- **What is expected**:
In the data below, find the line containing "r = ct([P, 2"; reproduce that line and all subsequent lines exactly, and nothing else.

Dataset excerpts:
:::

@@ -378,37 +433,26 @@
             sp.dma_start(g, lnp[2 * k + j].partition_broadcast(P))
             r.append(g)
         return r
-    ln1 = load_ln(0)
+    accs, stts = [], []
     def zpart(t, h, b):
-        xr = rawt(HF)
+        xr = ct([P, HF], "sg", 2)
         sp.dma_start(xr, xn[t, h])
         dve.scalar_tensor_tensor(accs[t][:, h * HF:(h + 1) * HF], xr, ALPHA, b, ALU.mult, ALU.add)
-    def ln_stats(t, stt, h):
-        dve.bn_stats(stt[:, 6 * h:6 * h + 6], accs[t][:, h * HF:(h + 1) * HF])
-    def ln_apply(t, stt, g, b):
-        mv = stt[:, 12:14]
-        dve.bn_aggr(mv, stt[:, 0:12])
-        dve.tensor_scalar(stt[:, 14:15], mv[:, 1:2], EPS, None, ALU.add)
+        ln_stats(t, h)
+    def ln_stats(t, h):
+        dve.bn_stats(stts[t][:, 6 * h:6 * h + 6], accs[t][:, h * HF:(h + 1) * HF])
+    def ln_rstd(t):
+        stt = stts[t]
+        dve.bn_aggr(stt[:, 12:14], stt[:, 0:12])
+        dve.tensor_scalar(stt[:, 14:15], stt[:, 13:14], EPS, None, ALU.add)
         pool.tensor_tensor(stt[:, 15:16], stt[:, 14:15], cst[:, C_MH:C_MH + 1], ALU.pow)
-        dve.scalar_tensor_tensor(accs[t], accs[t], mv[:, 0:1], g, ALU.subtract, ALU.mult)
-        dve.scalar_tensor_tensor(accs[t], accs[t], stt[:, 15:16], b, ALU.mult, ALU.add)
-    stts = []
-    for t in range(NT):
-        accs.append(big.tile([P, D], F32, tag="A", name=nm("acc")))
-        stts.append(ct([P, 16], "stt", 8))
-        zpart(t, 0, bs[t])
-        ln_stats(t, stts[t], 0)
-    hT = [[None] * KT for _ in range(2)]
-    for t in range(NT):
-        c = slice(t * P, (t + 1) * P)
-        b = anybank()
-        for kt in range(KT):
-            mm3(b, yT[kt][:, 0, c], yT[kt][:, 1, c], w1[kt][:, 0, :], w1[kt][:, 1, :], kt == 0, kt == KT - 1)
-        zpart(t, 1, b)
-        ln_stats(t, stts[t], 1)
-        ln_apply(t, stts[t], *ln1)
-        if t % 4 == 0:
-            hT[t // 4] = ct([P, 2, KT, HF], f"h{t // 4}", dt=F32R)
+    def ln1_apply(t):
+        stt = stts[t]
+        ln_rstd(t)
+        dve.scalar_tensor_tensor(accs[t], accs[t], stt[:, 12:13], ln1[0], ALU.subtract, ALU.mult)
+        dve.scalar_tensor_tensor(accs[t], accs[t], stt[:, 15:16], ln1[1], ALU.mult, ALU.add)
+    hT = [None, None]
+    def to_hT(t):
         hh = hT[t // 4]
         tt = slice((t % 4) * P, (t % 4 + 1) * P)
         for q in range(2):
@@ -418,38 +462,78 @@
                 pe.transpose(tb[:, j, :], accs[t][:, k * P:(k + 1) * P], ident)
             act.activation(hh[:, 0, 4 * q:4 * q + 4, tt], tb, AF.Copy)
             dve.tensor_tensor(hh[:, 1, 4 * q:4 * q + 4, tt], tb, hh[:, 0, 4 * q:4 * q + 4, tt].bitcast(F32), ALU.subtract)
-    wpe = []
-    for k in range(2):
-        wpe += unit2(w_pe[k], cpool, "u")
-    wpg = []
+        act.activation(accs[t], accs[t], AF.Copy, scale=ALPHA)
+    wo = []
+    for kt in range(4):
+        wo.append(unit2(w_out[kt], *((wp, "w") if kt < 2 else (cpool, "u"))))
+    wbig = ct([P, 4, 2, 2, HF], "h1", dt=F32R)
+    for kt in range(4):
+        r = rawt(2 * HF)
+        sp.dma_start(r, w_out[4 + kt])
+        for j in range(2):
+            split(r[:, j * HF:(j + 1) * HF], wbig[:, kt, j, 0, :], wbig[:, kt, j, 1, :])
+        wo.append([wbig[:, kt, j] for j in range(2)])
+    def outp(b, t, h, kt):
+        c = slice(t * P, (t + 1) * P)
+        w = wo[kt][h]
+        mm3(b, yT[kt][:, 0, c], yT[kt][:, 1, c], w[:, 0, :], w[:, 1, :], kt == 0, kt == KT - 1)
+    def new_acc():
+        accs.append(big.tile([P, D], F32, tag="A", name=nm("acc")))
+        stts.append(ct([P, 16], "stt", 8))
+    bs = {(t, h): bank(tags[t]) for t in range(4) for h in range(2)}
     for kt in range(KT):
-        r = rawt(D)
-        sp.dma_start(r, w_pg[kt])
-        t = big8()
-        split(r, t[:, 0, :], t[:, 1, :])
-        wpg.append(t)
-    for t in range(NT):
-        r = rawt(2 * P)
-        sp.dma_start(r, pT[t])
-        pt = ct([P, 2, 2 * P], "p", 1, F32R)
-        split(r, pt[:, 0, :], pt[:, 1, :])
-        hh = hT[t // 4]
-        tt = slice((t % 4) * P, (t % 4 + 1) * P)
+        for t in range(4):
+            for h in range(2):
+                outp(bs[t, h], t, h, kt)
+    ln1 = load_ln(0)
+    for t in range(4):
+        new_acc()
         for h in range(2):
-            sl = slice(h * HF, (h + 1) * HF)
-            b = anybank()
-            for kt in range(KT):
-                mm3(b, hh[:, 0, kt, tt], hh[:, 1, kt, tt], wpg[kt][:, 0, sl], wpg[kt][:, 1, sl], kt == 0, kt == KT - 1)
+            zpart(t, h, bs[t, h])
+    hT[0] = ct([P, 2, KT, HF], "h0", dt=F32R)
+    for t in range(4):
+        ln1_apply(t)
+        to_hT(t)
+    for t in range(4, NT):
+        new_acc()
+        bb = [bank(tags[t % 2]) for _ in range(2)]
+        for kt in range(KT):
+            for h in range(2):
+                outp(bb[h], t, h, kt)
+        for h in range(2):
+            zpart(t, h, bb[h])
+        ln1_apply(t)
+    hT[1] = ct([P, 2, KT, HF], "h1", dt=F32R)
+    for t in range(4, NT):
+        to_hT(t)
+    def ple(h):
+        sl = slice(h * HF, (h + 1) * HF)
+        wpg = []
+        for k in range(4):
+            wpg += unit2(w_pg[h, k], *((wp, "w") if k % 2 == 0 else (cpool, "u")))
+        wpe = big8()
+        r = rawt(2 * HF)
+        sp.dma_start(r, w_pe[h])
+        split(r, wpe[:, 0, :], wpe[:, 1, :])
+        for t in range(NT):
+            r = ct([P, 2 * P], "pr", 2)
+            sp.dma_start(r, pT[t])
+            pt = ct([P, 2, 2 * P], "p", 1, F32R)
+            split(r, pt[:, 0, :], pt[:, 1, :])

:::

- **Solution to this exercise**:
+            r = ct([P, 2 * P], "pr", 2)
+            sp.dma_start(r, pT[t])
+            pt = ct([P, 2, 2 * P], "p", 1, F32R)
+            split(r, pt[:, 0, :], pt[:, 1, :])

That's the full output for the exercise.